### TASK INPUTS
# # # #

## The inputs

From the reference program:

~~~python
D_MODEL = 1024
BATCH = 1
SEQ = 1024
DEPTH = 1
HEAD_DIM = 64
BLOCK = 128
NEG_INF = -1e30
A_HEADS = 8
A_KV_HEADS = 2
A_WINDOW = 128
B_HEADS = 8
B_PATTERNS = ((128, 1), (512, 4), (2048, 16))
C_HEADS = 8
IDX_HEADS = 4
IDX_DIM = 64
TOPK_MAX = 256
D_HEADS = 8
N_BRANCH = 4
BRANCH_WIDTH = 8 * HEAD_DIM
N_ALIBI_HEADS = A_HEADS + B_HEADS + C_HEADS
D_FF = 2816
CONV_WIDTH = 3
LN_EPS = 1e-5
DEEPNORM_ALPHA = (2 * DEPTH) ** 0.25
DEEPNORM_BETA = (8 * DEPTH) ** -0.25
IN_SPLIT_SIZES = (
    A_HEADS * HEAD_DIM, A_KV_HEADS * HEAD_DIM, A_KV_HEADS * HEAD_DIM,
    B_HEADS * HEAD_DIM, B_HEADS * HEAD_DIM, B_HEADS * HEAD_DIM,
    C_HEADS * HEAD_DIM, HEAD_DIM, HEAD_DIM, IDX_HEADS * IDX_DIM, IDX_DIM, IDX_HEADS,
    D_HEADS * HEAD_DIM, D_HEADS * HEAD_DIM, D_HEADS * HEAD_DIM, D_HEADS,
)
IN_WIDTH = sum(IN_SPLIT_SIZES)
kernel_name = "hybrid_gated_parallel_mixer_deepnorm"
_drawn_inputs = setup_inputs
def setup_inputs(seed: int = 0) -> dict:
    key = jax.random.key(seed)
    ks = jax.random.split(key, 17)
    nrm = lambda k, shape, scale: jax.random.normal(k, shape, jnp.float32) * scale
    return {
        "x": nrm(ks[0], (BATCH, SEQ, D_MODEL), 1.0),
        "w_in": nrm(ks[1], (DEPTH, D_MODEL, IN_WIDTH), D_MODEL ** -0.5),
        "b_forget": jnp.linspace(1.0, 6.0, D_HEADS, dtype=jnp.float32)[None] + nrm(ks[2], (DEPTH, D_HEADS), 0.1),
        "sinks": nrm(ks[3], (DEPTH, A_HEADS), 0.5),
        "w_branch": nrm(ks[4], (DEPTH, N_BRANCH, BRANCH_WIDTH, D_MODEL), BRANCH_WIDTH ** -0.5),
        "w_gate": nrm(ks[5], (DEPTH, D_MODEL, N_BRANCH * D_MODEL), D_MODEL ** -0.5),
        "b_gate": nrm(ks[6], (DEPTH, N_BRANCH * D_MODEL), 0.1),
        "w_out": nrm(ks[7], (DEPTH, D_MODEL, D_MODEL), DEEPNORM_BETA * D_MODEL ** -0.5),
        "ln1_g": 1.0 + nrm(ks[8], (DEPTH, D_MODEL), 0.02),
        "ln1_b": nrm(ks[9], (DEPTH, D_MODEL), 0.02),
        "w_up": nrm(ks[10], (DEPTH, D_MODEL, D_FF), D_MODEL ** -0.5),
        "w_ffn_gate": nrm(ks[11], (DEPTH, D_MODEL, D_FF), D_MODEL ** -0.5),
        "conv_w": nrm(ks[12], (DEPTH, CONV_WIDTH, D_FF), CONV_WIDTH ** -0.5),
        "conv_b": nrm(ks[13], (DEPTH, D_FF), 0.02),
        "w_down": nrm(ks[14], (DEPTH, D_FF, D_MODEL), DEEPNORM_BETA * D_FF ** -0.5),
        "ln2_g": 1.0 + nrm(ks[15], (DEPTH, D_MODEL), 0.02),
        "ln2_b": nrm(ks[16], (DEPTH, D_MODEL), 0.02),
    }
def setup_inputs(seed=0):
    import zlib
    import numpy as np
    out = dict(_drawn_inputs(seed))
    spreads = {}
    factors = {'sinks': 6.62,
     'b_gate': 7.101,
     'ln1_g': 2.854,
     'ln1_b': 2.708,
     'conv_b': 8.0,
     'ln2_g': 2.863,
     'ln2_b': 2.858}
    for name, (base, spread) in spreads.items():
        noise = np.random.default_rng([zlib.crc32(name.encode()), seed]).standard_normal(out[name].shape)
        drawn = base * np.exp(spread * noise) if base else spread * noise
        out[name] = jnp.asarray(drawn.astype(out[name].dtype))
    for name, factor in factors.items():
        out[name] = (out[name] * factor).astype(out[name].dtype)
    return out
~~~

# # # #

### TRY IT
Could you set down, word for word, only the lines above from the line with "CONV_WIDTH = 3" to the line with "B_HEADS * HEAD_DIM, B_HEADS", including both?

### RESPONSE BELOW
CONV_WIDTH = 3
LN_EPS = 1e-5
DEEPNORM_ALPHA = (2 * DEPTH) ** 0.25
DEEPNORM_BETA = (8 * DEPTH) ** -0.25
IN_SPLIT_SIZES = (
    A_HEADS * HEAD_DIM, A_KV_HEADS * HEAD_DIM, A_KV_HEADS * HEAD_DIM,
    B_HEADS * HEAD_DIM, B_HEADS * HEAD_DIM, B_HEADS * HEAD_DIM,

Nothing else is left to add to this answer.